* **Extracted data**:
[Start of Attachment]

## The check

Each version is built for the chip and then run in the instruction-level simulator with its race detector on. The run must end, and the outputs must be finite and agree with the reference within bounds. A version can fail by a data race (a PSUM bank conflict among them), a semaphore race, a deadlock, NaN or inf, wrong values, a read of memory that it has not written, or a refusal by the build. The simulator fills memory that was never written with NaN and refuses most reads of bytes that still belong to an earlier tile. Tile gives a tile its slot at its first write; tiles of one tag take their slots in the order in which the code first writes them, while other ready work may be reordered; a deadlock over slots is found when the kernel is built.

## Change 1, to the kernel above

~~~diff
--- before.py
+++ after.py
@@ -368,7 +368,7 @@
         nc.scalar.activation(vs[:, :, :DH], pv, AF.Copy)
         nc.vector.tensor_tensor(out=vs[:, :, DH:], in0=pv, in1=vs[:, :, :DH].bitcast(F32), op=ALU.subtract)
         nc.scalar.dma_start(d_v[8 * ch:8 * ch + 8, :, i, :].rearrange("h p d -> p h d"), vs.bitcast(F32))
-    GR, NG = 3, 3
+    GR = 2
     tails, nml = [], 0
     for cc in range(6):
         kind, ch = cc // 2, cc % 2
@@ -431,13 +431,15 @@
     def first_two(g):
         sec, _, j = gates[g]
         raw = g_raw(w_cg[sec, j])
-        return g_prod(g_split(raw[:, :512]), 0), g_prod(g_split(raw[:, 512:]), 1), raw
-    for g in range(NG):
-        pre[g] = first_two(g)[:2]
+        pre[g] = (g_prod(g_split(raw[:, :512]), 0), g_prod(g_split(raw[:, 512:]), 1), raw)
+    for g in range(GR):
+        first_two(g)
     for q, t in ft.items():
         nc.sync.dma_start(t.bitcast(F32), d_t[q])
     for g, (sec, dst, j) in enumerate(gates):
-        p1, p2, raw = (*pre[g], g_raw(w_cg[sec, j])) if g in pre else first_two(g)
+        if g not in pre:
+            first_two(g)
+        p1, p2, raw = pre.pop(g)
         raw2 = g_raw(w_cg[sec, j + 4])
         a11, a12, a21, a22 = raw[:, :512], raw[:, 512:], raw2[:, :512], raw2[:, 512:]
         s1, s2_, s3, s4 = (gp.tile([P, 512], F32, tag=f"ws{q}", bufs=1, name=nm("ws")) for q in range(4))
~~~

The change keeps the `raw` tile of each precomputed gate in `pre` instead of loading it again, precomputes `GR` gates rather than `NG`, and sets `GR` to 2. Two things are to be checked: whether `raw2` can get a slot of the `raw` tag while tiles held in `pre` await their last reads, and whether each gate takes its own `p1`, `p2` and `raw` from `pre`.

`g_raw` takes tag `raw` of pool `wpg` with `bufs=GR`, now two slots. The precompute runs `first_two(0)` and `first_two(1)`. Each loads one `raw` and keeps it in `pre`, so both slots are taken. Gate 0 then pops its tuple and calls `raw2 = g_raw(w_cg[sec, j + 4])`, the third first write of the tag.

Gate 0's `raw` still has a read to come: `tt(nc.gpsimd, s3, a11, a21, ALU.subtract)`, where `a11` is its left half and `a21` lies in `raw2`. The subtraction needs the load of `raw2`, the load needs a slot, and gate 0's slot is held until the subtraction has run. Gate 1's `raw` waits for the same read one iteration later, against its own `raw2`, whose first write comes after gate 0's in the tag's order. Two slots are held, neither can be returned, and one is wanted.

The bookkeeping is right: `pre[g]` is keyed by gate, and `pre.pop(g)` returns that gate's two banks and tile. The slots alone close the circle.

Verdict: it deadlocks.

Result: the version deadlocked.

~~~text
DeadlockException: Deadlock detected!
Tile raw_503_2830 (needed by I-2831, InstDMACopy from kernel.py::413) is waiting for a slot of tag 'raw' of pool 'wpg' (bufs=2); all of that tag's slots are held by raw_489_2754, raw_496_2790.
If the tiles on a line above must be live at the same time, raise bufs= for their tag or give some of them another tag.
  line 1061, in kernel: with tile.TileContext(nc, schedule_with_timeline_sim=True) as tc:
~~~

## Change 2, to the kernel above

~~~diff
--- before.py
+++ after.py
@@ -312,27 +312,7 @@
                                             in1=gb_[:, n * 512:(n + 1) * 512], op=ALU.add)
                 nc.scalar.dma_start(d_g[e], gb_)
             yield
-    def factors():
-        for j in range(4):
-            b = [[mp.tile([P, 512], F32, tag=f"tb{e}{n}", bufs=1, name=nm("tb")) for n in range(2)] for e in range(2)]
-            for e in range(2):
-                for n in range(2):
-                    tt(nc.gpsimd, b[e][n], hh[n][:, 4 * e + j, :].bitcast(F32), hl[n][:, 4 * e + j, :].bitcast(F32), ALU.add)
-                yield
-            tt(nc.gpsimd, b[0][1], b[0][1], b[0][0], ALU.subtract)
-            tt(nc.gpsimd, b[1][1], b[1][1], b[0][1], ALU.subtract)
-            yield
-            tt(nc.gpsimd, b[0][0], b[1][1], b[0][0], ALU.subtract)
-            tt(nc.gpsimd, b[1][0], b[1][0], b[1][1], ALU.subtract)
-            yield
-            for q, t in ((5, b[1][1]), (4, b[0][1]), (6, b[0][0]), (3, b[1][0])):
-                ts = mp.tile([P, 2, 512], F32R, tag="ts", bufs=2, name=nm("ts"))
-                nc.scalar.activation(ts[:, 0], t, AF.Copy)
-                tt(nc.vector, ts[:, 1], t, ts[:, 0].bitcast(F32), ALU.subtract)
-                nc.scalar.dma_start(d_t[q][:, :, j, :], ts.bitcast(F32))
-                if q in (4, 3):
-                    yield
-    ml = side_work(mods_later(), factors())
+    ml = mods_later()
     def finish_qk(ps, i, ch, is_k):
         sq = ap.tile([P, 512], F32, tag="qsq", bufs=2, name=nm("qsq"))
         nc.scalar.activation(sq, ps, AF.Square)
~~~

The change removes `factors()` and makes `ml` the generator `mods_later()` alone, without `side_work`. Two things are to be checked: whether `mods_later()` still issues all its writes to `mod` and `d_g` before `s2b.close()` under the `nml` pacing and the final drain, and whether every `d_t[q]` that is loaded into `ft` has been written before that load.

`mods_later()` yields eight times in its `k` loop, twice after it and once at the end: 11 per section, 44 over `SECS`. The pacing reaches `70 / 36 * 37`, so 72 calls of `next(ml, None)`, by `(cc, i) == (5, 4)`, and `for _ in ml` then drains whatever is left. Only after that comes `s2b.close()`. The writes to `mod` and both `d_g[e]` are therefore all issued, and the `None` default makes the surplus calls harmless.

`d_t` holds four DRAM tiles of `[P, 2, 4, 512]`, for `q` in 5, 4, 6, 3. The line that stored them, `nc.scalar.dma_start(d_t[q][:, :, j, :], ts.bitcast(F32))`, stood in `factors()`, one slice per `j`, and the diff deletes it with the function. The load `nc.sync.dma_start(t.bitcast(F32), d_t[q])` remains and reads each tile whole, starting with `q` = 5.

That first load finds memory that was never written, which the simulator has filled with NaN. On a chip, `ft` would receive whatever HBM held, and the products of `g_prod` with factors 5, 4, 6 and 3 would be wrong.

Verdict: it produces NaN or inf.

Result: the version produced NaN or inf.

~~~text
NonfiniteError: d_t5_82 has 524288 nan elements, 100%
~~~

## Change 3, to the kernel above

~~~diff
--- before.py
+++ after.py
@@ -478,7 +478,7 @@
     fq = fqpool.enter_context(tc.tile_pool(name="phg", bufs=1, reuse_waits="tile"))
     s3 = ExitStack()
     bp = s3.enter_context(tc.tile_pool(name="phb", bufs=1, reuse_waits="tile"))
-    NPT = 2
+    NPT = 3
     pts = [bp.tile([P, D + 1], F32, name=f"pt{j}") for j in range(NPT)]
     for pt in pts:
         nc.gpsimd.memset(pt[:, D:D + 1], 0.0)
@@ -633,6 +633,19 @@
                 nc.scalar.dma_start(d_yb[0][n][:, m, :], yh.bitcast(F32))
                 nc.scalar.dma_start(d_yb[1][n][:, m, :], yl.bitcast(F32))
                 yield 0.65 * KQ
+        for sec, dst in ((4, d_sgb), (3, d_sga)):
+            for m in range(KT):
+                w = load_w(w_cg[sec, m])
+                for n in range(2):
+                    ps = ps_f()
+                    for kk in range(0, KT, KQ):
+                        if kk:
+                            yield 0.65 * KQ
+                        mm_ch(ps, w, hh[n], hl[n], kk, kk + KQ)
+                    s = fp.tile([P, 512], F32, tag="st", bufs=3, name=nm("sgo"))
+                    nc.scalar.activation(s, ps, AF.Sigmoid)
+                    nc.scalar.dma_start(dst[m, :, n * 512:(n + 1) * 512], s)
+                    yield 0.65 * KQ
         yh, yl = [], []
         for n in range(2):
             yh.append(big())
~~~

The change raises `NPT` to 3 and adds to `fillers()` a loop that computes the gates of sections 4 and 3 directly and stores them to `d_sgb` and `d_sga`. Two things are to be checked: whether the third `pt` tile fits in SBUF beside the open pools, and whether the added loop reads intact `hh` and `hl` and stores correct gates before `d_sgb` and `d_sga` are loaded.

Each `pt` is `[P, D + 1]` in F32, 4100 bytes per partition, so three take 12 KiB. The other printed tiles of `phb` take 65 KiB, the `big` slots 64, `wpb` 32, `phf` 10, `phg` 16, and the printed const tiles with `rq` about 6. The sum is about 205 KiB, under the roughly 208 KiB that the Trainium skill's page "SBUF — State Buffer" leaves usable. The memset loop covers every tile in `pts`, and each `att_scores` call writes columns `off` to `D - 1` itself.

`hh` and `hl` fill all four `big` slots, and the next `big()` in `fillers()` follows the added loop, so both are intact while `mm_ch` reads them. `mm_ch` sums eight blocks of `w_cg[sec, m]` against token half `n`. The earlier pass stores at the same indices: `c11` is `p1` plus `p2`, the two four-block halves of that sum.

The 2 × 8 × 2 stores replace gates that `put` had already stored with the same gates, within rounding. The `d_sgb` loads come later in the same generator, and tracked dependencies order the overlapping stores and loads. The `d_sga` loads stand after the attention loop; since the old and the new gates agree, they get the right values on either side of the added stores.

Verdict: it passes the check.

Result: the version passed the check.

[End of Attachment]

* **Exercise brief**: Print exactly the lines above from the one with "kind, ch = cc // 2, cc % 2" to the one with "for g, (sec, dst, j)", including both.

* **Response**:
         kind, ch = cc // 2, cc % 2
@@ -431,13 +431,15 @@
     def first_two(g):
         sec, _, j = gates[g]
         raw = g_raw(w_cg[sec, j])
-        return g_prod(g_split(raw[:, :512]), 0), g_prod(g_split(raw[:, 512:]), 1), raw
-    for g in range(NG):
-        pre[g] = first_two(g)[:2]
+        pre[g] = (g_prod(g_split(raw[:, :512]), 0), g_prod(g_split(raw[:, 512:]), 1), raw)
+    for g in range(GR):
+        first_two(g)
     for q, t in ft.items():
         nc.sync.dma_start(t.bitcast(F32), d_t[q])
     for g, (sec, dst, j) in enumerate(gates):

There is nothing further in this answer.